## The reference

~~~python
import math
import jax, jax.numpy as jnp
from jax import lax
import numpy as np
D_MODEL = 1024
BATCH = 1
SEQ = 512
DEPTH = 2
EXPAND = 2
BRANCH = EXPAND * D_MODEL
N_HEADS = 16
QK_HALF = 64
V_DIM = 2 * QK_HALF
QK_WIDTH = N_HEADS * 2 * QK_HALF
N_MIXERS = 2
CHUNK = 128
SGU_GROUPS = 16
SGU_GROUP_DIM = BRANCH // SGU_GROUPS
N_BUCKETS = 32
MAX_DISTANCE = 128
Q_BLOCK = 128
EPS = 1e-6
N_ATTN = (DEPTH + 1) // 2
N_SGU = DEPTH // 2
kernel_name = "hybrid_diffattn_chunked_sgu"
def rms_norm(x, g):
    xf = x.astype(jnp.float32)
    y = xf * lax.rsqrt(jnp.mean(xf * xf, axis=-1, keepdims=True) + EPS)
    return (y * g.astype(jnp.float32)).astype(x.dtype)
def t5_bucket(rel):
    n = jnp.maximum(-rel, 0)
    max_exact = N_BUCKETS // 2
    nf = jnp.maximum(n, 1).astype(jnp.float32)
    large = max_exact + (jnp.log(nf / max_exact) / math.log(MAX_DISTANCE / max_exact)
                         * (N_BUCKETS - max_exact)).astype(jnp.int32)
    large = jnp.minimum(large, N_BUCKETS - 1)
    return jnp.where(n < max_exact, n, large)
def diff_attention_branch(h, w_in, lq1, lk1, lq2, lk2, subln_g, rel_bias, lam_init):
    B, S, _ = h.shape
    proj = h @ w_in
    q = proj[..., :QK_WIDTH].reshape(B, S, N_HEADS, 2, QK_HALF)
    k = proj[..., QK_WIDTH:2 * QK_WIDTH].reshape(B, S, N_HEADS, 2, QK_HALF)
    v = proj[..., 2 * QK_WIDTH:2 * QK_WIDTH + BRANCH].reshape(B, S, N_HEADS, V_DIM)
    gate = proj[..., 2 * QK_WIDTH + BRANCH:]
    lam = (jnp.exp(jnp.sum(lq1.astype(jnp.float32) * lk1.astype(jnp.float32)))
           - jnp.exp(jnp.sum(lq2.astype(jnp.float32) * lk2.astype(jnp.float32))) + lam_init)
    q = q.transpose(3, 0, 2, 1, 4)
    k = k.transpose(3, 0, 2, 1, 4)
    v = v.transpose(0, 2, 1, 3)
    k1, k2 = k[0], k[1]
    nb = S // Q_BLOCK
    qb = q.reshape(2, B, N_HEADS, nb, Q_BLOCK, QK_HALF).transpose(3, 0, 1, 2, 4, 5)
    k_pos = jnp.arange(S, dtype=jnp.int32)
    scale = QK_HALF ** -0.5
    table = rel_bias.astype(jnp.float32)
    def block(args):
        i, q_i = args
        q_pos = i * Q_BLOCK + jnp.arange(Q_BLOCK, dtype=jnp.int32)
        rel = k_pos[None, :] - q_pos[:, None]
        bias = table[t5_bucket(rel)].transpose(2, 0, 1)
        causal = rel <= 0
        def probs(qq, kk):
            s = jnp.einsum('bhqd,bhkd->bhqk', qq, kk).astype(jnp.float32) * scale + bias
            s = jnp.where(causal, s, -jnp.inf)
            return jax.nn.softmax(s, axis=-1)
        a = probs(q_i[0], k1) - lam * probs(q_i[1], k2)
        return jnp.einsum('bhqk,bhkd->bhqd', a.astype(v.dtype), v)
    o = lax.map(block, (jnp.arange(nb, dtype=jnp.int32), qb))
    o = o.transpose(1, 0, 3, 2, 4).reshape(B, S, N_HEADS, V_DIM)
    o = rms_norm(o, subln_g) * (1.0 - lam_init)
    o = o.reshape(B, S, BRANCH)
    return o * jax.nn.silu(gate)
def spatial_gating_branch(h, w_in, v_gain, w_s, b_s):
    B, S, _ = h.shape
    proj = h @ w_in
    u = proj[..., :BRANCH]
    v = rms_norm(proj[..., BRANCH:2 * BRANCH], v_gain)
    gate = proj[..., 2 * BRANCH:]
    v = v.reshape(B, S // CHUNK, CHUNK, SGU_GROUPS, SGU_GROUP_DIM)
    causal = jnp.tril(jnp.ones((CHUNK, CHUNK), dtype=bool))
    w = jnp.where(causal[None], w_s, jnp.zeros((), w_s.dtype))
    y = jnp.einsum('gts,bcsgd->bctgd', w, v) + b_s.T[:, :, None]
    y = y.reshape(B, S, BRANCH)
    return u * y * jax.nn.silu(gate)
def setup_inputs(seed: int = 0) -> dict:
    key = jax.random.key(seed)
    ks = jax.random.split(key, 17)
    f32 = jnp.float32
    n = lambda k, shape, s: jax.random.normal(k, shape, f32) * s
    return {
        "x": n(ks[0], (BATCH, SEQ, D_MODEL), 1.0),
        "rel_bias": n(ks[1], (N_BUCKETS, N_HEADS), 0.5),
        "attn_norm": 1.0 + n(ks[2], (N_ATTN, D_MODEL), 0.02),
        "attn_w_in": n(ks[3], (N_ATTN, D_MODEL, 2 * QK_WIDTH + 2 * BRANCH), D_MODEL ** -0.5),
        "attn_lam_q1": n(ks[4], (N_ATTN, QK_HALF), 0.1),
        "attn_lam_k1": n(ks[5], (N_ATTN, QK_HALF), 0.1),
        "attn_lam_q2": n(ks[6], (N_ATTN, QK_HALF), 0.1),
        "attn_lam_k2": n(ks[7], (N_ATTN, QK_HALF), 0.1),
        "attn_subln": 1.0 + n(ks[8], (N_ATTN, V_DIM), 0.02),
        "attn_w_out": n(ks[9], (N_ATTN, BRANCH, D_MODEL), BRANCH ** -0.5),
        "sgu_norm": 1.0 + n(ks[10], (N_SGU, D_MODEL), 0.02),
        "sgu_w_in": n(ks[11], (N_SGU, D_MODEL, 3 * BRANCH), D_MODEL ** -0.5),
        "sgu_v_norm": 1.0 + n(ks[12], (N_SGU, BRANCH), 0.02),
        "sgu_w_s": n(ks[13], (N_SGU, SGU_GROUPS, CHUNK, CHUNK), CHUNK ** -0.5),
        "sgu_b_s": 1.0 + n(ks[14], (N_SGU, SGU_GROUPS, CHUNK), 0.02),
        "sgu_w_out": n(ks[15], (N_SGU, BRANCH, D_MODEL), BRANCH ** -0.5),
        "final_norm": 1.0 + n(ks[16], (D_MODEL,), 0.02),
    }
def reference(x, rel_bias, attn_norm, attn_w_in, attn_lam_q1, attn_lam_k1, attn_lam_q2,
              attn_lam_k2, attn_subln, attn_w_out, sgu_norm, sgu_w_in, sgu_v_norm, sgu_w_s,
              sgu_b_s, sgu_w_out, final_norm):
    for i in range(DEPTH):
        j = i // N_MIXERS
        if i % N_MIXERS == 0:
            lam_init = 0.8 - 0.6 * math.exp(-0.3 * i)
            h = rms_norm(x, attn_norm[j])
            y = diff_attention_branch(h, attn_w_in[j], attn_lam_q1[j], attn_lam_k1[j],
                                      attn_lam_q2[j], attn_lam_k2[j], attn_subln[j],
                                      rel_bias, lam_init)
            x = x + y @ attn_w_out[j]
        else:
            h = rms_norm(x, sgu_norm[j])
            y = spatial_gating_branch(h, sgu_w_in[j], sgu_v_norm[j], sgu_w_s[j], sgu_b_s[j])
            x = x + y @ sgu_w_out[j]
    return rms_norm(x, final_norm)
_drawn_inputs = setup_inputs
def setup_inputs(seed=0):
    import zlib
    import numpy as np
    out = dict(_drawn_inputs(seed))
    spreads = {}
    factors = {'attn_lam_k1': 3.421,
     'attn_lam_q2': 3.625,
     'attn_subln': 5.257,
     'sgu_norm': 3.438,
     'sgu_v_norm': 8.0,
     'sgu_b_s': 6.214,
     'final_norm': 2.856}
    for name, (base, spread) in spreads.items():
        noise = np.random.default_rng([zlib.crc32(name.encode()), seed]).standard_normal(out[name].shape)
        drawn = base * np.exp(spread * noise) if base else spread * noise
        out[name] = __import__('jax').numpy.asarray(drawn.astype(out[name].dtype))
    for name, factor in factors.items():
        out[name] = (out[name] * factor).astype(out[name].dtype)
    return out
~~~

About this exercise: Working from the entries above, find every line in which the word "probs" occurs and copy it.

Output for this task:
        def probs(qq, kk):
        a = probs(q_i[0], k1) - lam * probs(q_i[1], k2)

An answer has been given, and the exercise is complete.